# [Requirement]
A complete answer lists every line of the entries below where the string "cmpb" appears.

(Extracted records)
--------------------------------------------------
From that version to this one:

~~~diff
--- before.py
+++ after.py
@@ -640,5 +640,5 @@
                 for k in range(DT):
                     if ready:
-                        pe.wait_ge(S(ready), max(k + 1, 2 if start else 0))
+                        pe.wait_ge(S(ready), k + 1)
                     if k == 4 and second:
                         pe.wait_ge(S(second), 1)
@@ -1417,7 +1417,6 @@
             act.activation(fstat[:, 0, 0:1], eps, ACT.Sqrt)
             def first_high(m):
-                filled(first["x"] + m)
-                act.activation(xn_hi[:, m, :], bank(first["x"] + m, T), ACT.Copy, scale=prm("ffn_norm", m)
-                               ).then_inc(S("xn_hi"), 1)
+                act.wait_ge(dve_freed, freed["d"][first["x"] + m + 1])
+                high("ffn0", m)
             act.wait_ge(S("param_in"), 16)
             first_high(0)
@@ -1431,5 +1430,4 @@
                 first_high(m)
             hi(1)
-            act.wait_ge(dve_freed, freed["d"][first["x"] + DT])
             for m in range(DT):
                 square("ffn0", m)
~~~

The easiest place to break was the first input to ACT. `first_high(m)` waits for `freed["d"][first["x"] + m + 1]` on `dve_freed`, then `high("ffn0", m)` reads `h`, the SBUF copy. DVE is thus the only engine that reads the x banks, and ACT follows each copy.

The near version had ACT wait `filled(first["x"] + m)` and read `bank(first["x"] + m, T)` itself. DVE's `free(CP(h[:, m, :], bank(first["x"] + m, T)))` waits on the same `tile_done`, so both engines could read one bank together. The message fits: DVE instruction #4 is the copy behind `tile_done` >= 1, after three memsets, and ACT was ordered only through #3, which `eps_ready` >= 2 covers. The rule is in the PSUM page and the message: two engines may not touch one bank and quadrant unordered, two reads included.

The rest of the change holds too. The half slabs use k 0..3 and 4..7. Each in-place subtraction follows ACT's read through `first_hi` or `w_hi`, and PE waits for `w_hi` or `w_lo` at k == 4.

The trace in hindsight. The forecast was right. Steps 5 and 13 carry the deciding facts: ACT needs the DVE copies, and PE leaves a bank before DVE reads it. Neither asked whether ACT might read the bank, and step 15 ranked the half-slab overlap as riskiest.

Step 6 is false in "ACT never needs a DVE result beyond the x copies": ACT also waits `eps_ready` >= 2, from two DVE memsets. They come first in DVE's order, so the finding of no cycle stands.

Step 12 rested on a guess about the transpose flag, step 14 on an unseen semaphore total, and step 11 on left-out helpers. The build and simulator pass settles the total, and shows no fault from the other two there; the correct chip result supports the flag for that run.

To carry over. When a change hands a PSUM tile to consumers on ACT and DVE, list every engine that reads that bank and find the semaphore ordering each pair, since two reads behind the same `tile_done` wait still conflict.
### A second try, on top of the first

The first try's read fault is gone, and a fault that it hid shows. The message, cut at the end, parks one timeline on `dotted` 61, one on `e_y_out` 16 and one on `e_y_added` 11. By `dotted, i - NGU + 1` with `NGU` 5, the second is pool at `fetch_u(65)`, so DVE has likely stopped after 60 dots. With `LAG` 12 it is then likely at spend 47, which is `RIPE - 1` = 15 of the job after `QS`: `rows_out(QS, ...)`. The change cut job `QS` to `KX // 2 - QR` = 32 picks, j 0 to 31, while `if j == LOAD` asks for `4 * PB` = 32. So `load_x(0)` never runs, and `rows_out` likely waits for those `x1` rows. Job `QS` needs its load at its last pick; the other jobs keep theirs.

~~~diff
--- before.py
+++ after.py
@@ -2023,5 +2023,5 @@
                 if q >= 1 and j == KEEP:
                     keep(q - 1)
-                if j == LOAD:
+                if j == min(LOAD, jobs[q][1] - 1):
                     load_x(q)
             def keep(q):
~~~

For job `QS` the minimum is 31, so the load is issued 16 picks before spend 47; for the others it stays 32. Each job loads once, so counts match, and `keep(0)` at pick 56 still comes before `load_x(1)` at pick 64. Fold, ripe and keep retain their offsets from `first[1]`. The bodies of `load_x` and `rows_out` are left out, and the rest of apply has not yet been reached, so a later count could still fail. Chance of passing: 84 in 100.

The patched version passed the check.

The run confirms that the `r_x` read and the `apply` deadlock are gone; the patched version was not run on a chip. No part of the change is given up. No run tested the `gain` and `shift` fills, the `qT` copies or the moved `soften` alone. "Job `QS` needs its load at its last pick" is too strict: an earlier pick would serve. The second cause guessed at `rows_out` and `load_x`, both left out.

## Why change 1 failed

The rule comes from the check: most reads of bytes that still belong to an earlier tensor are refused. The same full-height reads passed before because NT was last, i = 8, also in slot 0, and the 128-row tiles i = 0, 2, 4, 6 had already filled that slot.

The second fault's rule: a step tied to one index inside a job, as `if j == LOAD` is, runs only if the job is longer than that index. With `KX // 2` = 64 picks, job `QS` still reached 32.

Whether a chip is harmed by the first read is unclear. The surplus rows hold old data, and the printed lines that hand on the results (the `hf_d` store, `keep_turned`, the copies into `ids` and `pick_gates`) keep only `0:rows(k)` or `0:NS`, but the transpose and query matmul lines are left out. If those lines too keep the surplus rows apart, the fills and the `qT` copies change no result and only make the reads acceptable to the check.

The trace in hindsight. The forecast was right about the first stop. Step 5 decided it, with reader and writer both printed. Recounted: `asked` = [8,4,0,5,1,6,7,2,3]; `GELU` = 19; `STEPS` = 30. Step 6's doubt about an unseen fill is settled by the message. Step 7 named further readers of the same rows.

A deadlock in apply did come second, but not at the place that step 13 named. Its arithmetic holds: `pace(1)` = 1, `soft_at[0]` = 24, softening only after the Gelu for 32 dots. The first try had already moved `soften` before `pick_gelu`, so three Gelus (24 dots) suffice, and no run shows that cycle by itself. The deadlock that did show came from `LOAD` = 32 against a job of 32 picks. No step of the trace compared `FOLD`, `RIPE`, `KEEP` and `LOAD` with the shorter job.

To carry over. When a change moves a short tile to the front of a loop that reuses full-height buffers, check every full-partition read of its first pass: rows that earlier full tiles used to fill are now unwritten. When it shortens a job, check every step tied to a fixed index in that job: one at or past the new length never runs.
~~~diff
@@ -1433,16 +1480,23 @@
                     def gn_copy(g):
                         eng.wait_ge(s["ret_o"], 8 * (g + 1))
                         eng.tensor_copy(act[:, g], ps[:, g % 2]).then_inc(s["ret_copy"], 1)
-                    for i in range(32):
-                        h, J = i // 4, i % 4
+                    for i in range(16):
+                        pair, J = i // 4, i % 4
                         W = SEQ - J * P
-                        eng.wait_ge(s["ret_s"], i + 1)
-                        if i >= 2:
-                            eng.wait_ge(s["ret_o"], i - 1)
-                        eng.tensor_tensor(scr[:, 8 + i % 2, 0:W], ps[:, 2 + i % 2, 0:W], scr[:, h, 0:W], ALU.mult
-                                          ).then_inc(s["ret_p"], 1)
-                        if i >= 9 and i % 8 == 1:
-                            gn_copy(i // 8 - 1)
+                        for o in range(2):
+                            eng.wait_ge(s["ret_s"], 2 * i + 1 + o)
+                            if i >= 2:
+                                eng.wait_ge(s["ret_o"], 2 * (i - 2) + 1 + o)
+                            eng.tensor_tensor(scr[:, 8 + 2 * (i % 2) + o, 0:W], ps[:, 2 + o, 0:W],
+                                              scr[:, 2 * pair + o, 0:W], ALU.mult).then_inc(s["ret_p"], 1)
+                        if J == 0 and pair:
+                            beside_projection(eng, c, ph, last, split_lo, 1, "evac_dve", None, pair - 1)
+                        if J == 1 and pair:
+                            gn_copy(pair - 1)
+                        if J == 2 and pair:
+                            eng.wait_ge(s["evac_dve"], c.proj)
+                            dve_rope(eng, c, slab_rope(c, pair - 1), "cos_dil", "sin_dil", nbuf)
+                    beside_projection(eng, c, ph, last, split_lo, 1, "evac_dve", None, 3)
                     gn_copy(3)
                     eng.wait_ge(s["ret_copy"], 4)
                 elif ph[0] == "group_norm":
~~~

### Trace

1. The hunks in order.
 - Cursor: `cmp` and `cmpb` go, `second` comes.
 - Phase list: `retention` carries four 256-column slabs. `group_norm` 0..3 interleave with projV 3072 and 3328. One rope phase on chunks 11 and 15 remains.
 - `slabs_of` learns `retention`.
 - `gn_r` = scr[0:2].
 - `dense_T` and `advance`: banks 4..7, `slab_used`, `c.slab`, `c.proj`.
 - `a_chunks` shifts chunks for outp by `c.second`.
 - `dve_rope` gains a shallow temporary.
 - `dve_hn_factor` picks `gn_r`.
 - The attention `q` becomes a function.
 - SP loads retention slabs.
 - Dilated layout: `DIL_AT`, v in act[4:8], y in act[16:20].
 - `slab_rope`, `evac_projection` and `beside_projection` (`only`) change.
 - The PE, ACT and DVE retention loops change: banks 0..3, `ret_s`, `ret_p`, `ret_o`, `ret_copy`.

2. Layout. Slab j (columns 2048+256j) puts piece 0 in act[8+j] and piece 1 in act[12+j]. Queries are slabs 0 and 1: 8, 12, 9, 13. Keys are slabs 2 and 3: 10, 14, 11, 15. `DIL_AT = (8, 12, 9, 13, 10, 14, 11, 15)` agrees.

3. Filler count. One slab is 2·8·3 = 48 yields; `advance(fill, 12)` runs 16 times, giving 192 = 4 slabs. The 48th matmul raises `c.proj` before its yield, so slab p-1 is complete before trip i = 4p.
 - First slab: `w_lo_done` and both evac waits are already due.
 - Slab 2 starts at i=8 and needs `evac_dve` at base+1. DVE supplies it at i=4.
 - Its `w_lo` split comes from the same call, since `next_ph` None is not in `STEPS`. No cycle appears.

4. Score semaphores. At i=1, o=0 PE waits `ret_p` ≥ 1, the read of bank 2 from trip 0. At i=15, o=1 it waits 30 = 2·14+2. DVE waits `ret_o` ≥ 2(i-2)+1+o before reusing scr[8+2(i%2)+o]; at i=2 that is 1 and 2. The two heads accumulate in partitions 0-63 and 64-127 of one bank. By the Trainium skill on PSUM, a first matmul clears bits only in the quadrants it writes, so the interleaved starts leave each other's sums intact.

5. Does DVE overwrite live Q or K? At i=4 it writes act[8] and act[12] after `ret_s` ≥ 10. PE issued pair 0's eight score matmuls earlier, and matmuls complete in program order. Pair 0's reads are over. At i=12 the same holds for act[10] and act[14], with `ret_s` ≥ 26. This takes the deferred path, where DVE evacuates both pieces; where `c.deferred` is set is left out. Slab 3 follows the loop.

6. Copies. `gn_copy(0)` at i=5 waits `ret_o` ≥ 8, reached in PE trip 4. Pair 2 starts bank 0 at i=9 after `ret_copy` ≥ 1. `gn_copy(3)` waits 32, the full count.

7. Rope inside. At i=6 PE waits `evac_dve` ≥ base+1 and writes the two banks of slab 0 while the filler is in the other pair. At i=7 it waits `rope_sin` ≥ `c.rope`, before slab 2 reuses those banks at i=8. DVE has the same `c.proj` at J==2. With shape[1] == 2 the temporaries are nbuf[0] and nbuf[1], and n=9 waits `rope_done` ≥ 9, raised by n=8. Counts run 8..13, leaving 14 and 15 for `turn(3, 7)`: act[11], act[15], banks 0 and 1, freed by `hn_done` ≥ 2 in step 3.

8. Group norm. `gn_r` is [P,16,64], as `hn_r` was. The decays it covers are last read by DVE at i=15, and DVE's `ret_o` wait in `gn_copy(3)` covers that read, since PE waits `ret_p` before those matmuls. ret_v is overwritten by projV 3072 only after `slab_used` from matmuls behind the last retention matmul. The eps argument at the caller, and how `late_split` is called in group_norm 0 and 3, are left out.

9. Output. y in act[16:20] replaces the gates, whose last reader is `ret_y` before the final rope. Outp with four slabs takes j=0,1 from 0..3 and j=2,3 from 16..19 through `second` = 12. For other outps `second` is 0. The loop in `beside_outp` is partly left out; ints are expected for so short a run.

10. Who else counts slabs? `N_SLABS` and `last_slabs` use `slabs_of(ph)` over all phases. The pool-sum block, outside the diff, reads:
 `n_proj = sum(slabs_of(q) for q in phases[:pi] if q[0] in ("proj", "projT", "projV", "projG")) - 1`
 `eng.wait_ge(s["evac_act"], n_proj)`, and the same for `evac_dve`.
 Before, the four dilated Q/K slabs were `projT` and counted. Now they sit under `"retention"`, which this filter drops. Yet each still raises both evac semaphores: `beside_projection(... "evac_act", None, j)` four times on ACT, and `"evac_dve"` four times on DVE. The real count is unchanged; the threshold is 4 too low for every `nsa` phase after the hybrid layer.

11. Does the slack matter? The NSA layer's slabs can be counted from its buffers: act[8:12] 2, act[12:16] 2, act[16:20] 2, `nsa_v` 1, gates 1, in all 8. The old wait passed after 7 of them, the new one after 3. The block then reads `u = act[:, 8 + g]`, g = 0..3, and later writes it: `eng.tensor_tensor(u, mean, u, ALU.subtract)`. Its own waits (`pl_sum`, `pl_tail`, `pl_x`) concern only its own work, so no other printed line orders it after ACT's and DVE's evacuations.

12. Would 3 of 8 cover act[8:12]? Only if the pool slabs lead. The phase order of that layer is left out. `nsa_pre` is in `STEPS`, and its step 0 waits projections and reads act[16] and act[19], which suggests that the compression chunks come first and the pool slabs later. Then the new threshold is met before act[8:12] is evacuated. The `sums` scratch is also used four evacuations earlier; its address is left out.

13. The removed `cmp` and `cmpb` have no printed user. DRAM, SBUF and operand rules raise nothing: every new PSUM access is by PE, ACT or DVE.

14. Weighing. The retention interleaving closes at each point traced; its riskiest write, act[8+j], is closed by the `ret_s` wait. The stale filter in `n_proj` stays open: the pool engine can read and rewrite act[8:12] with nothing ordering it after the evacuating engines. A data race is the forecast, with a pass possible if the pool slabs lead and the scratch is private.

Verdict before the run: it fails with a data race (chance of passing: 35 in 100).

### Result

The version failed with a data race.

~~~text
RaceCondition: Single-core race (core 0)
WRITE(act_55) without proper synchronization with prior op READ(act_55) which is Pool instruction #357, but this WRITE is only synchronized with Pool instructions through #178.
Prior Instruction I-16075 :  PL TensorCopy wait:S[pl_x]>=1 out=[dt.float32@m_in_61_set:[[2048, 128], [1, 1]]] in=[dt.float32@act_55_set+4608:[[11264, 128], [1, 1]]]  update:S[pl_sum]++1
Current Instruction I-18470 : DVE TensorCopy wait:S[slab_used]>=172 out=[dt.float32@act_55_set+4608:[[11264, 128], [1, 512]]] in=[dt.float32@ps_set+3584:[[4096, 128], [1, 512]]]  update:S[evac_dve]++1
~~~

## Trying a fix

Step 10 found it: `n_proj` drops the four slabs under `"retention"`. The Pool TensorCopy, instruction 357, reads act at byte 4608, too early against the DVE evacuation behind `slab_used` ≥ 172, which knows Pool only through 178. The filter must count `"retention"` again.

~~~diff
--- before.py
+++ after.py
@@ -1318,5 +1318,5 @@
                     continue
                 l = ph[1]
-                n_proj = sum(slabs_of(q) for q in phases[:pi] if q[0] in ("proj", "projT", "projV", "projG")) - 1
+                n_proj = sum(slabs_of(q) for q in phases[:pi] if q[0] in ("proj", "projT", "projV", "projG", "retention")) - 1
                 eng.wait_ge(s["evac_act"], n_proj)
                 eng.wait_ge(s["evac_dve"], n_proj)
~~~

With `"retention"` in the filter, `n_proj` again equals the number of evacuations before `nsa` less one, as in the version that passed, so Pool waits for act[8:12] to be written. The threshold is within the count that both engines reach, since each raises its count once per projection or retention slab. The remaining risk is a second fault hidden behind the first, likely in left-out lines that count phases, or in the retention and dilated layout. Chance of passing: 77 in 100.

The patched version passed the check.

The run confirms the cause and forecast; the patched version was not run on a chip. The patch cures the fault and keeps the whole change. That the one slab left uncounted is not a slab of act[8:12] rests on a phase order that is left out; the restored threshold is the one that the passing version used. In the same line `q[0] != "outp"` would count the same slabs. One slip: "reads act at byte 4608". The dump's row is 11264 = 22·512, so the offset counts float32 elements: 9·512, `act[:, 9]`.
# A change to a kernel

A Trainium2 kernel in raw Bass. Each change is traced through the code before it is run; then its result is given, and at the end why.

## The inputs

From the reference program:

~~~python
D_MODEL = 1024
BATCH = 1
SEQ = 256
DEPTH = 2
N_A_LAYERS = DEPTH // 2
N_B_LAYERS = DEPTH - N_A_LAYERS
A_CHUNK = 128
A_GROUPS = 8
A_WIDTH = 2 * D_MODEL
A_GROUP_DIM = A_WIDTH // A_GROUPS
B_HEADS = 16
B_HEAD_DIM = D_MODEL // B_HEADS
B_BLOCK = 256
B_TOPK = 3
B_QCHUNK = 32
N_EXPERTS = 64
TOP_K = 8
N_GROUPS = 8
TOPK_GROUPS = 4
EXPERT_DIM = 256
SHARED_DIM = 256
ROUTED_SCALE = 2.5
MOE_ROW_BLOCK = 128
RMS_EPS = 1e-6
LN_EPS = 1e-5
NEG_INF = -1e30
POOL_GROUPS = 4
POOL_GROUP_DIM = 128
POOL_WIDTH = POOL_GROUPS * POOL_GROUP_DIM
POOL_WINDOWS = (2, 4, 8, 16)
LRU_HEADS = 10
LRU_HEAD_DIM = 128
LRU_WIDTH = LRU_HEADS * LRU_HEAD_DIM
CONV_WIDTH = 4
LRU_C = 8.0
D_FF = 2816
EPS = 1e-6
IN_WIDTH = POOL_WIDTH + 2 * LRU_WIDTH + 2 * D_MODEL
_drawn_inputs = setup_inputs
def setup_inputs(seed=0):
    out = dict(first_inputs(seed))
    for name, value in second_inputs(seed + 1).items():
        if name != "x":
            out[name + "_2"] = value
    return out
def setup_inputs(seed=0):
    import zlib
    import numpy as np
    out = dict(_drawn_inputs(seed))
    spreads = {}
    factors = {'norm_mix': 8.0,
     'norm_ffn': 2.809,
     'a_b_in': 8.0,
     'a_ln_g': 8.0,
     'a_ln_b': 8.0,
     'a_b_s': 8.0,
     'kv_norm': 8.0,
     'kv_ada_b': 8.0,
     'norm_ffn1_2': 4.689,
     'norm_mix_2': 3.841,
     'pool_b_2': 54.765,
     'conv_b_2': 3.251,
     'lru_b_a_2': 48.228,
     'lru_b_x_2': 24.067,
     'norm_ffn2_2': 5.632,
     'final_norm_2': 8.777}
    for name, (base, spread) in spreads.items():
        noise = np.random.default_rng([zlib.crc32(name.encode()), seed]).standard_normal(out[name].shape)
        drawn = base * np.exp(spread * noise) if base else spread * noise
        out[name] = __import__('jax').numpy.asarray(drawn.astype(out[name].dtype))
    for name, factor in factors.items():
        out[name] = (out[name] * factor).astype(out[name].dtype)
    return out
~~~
--------------------------------------------------
# [Task response]
 - Cursor: `cmp` and `cmpb` go, `second` comes.
13. The removed `cmp` and `cmpb` have no printed user. DRAM, SBUF and operand rules raise nothing: every new PSUM access is by PE, ACT or DVE.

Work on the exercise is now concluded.